Directions for this task:
Please report every line in the entries that contains the string "rearrange".

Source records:
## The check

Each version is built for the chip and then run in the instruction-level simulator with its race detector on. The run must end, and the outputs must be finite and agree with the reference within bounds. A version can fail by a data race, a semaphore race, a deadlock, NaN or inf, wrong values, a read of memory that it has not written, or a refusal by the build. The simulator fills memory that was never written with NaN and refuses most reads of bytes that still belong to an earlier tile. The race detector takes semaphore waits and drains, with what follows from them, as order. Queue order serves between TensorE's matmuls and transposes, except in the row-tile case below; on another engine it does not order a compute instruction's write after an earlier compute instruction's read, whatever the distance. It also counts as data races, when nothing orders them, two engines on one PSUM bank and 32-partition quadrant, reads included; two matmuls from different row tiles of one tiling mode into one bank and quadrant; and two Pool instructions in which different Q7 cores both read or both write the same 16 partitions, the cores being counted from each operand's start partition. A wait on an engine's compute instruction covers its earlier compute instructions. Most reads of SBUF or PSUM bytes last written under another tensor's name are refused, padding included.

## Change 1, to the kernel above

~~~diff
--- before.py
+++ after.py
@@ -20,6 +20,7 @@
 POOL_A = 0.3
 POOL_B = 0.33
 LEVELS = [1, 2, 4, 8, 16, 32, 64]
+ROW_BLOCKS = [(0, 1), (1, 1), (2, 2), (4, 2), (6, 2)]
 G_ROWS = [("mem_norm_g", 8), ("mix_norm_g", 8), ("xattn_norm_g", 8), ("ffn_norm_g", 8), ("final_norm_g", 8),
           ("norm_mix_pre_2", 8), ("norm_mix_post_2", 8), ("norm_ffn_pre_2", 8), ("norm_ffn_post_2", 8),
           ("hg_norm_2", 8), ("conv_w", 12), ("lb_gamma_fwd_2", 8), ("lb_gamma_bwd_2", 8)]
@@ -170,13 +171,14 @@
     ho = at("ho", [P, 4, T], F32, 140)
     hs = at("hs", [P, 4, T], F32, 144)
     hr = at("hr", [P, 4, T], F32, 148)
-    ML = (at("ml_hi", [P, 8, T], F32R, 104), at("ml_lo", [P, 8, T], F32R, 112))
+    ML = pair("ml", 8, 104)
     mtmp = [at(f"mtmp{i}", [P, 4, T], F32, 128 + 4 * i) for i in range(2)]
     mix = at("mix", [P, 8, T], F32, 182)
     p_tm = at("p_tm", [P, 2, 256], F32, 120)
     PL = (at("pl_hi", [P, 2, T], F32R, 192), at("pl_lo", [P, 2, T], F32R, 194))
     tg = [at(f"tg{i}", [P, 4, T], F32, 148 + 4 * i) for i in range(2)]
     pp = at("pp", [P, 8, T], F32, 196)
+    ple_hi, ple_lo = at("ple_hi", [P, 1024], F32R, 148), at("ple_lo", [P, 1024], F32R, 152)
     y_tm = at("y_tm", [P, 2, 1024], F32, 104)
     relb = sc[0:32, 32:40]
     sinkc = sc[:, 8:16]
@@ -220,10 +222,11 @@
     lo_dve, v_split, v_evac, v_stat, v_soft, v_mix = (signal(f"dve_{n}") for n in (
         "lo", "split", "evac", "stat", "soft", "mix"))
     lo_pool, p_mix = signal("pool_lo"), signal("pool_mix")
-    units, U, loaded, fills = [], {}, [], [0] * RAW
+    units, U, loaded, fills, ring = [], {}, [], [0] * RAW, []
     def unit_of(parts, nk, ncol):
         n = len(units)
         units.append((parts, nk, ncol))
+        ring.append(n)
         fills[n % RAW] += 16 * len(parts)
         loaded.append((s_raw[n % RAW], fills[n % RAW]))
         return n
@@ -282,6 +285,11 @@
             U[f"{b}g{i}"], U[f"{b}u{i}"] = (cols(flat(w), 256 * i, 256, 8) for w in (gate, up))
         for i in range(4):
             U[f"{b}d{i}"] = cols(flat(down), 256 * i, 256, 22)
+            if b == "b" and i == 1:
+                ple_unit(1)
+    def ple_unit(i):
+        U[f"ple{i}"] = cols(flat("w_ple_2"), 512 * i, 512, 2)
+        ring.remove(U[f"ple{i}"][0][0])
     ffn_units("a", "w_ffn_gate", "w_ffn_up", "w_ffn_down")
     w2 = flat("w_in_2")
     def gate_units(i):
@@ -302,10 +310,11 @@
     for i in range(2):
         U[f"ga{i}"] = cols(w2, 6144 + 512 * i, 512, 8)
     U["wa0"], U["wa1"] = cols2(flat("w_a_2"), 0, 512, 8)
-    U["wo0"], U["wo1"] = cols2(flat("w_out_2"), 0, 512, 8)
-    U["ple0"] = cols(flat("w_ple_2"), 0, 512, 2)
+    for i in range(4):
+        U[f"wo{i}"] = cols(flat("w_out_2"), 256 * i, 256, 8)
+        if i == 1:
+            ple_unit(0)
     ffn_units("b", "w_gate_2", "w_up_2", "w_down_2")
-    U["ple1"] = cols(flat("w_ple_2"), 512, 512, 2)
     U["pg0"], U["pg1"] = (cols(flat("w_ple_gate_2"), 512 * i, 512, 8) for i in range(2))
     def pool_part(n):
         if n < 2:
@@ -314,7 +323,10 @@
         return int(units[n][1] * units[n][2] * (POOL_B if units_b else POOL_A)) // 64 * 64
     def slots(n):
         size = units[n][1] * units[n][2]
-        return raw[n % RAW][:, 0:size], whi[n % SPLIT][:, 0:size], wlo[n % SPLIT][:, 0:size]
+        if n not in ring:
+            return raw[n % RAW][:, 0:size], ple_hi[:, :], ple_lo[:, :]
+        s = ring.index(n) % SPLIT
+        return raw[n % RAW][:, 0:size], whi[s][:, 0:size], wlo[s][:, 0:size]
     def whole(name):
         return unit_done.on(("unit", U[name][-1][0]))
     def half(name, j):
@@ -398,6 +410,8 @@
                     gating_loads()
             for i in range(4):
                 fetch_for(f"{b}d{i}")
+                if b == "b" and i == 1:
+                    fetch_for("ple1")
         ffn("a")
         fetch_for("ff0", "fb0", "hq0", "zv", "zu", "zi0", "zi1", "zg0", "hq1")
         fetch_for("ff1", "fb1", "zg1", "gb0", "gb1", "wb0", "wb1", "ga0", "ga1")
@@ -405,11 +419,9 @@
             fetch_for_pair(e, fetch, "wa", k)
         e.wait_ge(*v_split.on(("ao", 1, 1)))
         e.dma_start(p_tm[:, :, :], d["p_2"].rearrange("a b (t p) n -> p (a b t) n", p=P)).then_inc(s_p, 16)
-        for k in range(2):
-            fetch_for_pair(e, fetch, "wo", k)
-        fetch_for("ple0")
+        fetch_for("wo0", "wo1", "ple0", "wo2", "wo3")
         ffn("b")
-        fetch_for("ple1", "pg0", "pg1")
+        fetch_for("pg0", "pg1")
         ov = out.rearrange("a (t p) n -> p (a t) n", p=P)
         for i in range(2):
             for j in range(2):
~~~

==

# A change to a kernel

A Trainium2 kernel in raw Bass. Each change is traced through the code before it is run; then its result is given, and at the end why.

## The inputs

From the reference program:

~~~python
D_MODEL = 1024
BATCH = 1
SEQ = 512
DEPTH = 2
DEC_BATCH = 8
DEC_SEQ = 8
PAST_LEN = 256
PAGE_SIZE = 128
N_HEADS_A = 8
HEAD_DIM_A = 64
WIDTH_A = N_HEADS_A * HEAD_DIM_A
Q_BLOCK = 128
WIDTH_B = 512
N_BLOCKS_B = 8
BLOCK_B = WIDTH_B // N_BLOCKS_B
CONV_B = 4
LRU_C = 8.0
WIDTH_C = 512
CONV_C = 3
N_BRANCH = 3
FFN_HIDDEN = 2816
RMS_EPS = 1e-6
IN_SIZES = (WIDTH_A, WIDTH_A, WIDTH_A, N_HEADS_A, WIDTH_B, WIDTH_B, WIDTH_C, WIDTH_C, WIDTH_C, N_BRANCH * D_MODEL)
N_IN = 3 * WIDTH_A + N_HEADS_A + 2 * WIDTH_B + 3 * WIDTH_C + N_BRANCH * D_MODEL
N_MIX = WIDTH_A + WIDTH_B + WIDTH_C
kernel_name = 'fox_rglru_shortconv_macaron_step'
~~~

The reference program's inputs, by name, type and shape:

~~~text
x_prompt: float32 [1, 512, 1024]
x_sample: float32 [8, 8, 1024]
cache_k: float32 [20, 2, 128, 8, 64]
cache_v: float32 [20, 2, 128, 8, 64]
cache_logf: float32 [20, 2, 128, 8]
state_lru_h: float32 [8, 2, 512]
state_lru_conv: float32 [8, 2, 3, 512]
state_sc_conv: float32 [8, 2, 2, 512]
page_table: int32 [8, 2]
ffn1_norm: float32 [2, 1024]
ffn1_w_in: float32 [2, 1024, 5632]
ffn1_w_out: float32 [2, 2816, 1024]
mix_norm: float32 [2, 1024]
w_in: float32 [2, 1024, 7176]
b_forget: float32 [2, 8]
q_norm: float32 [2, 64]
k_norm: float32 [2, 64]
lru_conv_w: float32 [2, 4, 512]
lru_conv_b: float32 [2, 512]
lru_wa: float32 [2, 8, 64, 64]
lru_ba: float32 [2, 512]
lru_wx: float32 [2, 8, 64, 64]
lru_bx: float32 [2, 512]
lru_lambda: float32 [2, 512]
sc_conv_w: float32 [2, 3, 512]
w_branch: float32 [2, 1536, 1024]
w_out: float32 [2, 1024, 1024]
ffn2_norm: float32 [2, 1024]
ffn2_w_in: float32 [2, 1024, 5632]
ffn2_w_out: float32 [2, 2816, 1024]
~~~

Written reply:
         e.dma_start(p_tm[:, :, :], d["p_2"].rearrange("a b (t p) n -> p (a b t) n", p=P)).then_inc(s_p, 16)
         ov = out.rearrange("a (t p) n -> p (a t) n", p=P)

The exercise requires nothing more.